── Provided records

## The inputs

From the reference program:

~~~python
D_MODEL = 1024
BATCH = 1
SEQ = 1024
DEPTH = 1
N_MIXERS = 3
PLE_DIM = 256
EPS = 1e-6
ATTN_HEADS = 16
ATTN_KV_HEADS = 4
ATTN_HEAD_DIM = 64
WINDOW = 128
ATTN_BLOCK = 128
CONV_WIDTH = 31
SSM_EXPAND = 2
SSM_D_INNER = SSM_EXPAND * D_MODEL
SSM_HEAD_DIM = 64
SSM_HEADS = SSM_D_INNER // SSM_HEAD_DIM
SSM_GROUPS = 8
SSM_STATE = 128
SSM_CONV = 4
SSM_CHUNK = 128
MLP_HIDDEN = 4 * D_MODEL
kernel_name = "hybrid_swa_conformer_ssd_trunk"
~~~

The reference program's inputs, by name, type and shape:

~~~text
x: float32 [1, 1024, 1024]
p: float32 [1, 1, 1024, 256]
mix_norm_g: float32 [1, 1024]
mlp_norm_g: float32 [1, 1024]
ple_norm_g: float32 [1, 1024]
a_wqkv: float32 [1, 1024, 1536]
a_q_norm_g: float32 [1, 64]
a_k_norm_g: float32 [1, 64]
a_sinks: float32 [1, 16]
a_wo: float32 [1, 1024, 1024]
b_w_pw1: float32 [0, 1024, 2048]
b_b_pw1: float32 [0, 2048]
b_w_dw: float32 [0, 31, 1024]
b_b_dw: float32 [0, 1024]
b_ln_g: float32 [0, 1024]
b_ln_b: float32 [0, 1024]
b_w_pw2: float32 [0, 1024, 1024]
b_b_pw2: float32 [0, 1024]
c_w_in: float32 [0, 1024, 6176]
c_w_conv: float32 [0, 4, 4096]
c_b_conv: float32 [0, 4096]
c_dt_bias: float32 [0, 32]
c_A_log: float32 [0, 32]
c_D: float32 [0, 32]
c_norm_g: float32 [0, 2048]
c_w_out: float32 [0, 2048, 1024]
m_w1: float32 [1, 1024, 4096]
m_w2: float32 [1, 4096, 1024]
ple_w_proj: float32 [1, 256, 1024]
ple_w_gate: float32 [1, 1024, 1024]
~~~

────

◆ Task to complete: Please print the lines from the start of the records up to and including the line with "ple_w_proj: float32 [1, 256, 1024]", copying each one exactly and leaving out the rest.

◆ Exercise response:
## The inputs

From the reference program:

~~~python
D_MODEL = 1024
BATCH = 1
SEQ = 1024
DEPTH = 1
N_MIXERS = 3
PLE_DIM = 256
EPS = 1e-6
ATTN_HEADS = 16
ATTN_KV_HEADS = 4
ATTN_HEAD_DIM = 64
WINDOW = 128
ATTN_BLOCK = 128
CONV_WIDTH = 31
SSM_EXPAND = 2
SSM_D_INNER = SSM_EXPAND * D_MODEL
SSM_HEAD_DIM = 64
SSM_HEADS = SSM_D_INNER // SSM_HEAD_DIM
SSM_GROUPS = 8
SSM_STATE = 128
SSM_CONV = 4
SSM_CHUNK = 128
MLP_HIDDEN = 4 * D_MODEL
kernel_name = "hybrid_swa_conformer_ssd_trunk"
~~~

The reference program's inputs, by name, type and shape:

~~~text
x: float32 [1, 1024, 1024]
p: float32 [1, 1, 1024, 256]
mix_norm_g: float32 [1, 1024]
mlp_norm_g: float32 [1, 1024]
ple_norm_g: float32 [1, 1024]
a_wqkv: float32 [1, 1024, 1536]
a_q_norm_g: float32 [1, 64]
a_k_norm_g: float32 [1, 64]
a_sinks: float32 [1, 16]
a_wo: float32 [1, 1024, 1024]
b_w_pw1: float32 [0, 1024, 2048]
b_b_pw1: float32 [0, 2048]
b_w_dw: float32 [0, 31, 1024]
b_b_dw: float32 [0, 1024]
b_ln_g: float32 [0, 1024]
b_ln_b: float32 [0, 1024]
b_w_pw2: float32 [0, 1024, 1024]
b_b_pw2: float32 [0, 1024]
c_w_in: float32 [0, 1024, 6176]
c_w_conv: float32 [0, 4, 4096]
c_b_conv: float32 [0, 4096]
c_dt_bias: float32 [0, 32]
c_A_log: float32 [0, 32]
c_D: float32 [0, 32]
c_norm_g: float32 [0, 2048]
c_w_out: float32 [0, 2048, 1024]
m_w1: float32 [1, 1024, 4096]
m_w2: float32 [1, 4096, 1024]
ple_w_proj: float32 [1, 256, 1024]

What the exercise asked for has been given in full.